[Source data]
*** Begin section ***

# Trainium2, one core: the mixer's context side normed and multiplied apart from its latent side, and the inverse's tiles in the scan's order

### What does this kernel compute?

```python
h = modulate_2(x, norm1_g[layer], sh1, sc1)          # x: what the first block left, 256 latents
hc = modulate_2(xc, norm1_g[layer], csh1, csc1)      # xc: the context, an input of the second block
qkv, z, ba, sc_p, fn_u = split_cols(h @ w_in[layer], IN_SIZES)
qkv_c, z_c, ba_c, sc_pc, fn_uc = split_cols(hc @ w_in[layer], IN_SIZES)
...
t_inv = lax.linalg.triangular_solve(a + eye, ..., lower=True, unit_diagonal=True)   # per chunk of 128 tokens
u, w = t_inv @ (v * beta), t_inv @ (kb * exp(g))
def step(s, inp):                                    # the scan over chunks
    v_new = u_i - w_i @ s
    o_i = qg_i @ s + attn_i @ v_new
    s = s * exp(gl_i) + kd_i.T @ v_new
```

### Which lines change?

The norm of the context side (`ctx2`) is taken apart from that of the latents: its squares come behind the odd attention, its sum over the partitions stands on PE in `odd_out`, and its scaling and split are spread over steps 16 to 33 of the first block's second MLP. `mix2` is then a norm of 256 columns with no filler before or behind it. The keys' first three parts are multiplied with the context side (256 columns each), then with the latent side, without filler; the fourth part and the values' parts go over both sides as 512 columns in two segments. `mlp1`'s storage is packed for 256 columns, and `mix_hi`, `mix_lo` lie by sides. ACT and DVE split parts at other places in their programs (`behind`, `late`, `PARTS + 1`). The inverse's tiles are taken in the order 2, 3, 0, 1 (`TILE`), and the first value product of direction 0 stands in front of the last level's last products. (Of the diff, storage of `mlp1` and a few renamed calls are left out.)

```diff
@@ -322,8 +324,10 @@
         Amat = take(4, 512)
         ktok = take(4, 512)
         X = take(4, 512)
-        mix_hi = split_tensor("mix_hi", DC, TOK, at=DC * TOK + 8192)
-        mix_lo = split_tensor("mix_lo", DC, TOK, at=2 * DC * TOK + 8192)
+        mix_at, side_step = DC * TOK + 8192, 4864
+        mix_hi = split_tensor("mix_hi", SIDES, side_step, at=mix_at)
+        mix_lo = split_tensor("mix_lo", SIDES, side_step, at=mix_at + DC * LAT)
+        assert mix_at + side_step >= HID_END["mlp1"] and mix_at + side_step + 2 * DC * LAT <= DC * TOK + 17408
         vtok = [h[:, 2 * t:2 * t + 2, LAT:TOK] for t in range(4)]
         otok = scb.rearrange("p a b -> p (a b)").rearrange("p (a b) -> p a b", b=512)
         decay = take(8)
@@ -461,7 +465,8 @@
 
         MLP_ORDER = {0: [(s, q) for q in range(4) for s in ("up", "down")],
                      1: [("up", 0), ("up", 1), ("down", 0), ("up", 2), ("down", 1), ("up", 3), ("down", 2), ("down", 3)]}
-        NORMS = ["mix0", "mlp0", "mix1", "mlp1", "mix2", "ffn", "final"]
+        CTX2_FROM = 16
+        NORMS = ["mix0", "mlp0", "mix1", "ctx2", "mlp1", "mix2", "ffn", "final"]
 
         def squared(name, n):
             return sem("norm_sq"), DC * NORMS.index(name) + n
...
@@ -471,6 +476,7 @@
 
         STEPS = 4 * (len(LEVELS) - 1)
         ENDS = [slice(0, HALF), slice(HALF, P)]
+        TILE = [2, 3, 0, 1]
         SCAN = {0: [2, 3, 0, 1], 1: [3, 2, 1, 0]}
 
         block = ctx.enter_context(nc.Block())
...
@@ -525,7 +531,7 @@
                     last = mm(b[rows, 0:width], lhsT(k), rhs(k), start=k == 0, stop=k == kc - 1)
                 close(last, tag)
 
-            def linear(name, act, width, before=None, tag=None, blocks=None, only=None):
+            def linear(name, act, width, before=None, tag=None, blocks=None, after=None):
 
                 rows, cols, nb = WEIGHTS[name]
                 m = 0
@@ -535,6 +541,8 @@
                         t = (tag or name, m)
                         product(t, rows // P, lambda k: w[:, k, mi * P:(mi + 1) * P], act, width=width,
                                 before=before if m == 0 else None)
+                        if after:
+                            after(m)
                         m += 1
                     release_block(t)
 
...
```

*** End section ***

• INSTRUCTIONS FOR THE TASK
Scan the entries above and report the number of lines that contain the word "rows", with no added text.

• YOUR SOLUTION
3